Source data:
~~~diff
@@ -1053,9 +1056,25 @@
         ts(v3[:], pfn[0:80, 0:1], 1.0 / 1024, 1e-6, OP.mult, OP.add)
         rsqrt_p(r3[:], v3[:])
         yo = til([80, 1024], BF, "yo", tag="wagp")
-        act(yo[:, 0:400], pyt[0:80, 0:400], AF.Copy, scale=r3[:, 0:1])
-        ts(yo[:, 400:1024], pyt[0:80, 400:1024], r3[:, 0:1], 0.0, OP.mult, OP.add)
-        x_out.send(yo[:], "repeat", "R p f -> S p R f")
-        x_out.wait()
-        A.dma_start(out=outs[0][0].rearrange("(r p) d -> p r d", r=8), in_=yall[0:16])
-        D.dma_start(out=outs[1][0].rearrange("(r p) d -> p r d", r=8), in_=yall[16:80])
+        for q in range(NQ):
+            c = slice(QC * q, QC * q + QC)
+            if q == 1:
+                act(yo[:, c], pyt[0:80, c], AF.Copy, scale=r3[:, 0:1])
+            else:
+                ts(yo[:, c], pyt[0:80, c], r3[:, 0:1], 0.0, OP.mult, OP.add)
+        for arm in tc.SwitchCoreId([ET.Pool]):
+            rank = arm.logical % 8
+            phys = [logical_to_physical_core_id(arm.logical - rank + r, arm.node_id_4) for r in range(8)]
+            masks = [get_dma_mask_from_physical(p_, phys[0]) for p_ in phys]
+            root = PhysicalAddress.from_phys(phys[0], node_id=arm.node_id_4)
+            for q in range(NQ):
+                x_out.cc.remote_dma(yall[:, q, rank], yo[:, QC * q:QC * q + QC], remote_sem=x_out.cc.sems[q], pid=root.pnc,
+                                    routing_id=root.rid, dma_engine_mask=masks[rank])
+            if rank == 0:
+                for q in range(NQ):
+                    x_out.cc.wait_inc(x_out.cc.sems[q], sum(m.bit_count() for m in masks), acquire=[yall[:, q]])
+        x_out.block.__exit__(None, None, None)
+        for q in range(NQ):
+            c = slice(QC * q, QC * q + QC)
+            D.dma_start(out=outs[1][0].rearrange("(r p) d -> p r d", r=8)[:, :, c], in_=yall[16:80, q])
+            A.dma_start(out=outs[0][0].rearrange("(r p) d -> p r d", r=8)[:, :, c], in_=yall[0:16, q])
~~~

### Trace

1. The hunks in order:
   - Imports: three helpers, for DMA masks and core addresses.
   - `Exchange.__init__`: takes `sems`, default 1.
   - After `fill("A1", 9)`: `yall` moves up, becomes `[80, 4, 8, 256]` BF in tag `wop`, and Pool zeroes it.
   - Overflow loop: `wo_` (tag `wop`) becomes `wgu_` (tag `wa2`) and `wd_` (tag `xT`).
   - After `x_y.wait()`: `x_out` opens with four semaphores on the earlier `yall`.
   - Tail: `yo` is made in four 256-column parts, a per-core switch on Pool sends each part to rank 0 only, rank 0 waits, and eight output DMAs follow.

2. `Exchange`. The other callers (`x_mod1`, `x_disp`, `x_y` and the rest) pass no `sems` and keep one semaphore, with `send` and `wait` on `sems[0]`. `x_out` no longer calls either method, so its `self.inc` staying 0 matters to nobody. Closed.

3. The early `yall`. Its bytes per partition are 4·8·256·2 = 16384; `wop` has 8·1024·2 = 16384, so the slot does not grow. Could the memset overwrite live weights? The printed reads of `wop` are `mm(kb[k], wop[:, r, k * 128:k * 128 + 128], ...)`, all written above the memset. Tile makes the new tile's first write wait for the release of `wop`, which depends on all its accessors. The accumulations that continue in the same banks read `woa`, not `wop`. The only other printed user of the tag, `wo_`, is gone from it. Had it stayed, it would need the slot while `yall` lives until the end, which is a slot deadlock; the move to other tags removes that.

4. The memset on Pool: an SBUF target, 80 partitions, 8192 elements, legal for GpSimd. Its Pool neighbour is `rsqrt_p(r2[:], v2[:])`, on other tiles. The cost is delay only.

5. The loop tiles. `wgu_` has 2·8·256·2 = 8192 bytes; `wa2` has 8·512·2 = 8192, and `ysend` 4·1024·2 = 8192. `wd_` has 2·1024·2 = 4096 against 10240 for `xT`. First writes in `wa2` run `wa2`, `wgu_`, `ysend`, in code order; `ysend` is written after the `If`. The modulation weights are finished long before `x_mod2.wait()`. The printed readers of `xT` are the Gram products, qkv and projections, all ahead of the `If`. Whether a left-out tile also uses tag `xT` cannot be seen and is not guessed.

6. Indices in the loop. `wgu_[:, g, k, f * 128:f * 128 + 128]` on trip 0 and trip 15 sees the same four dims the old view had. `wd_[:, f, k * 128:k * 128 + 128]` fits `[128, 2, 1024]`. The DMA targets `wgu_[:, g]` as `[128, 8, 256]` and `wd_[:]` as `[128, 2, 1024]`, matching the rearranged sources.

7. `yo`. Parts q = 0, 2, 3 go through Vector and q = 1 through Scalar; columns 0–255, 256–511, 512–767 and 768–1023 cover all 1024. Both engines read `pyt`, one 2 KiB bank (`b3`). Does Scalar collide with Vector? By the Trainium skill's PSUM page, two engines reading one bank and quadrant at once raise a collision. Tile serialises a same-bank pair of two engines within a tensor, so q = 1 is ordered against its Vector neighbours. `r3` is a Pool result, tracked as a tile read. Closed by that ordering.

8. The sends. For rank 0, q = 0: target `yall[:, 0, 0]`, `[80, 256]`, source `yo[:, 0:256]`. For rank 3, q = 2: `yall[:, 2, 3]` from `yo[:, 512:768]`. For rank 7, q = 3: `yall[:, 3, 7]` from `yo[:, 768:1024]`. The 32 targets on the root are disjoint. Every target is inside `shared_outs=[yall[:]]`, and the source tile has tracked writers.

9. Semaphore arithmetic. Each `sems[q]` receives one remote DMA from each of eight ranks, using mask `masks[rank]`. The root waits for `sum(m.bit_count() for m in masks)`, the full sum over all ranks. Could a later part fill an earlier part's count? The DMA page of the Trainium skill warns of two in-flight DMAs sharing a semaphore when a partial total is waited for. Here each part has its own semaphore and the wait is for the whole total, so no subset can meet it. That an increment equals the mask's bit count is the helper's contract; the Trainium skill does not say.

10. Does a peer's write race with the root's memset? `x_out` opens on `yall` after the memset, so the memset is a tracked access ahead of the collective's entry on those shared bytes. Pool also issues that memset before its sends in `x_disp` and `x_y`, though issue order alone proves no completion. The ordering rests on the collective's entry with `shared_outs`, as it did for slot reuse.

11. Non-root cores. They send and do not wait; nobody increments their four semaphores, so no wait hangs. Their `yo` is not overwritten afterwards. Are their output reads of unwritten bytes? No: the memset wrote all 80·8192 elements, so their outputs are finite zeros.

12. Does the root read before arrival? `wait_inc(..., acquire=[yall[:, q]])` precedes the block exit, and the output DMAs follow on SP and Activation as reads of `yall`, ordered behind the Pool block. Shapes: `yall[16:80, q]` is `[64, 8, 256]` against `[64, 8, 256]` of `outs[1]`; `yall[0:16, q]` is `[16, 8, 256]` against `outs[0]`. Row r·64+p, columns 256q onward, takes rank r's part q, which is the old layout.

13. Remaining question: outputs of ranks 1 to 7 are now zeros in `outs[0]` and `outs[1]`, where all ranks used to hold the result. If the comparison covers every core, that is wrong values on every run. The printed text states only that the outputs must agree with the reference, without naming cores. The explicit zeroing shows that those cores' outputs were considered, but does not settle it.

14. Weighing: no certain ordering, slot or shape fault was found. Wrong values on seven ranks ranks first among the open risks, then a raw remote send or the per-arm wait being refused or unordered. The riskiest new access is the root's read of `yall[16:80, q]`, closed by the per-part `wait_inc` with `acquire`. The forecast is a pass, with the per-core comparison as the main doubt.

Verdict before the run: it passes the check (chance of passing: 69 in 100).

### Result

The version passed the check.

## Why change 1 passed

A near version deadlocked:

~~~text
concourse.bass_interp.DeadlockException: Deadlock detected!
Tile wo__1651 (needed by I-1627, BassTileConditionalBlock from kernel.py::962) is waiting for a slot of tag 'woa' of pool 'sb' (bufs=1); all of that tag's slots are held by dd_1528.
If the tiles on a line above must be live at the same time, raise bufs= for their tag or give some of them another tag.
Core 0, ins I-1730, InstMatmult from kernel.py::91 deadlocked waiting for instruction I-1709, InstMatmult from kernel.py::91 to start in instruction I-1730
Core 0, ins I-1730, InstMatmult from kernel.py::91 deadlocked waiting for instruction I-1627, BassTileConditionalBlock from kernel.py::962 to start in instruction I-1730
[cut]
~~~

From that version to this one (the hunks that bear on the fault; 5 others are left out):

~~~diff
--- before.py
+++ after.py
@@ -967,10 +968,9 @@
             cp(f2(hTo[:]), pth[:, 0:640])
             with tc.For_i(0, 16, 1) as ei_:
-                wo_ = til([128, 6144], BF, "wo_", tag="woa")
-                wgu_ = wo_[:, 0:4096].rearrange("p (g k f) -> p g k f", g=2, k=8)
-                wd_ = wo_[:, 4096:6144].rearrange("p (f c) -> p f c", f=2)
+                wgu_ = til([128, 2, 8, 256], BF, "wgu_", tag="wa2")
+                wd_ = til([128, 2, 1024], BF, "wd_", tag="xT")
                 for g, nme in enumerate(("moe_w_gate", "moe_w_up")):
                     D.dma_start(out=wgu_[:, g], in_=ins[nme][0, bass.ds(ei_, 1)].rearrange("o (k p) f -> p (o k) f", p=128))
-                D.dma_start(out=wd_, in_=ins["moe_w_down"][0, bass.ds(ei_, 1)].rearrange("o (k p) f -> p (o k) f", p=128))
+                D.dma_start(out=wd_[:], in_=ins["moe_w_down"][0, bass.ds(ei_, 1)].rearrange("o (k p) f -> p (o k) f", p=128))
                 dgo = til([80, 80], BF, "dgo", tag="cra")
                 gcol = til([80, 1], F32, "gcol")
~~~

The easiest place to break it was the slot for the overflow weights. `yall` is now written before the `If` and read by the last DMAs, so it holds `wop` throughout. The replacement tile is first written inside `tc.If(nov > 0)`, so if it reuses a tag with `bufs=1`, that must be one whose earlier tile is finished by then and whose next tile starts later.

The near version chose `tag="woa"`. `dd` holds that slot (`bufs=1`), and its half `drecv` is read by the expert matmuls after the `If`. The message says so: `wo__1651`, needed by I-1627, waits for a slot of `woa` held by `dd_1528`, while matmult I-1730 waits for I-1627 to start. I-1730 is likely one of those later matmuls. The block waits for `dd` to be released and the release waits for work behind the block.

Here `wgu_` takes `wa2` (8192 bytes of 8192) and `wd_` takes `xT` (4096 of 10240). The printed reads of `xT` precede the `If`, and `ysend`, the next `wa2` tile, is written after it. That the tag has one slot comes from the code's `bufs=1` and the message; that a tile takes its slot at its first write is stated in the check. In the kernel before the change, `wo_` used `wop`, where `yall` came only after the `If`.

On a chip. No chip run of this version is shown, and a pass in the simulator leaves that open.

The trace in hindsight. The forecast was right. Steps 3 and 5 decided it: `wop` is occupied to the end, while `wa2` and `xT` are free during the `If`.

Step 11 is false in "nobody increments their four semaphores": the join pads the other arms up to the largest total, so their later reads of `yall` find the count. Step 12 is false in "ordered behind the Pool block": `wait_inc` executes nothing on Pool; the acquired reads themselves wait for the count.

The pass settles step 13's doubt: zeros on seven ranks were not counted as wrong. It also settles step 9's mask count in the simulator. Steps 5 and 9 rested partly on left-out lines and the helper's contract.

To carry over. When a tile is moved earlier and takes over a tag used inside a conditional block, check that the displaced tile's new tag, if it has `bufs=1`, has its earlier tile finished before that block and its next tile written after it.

### Task to carry out
Could you return all lines from the records that include the word "fill"?

### The completed task
   - After `fill("A1", 9)`: `yall` moves up, becomes `[80, 4, 8, 256]` BF in tag `wop`, and Pool zeroes it.
9. Semaphore arithmetic. Each `sems[q]` receives one remote DMA from each of eight ranks, using mask `masks[rank]`. The root waits for `sum(m.bit_count() for m in masks)`, the full sum over all ranks. Could a later part fill an earlier part's count? The DMA page of the Trainium skill warns of two in-flight DMAs sharing a semaphore when a partial total is waited for. Here each part has its own semaphore and the wait is for the whole total, so no subset can meet it. That an increment equals the mask's bit count is the helper's contract; the Trainium skill does not say.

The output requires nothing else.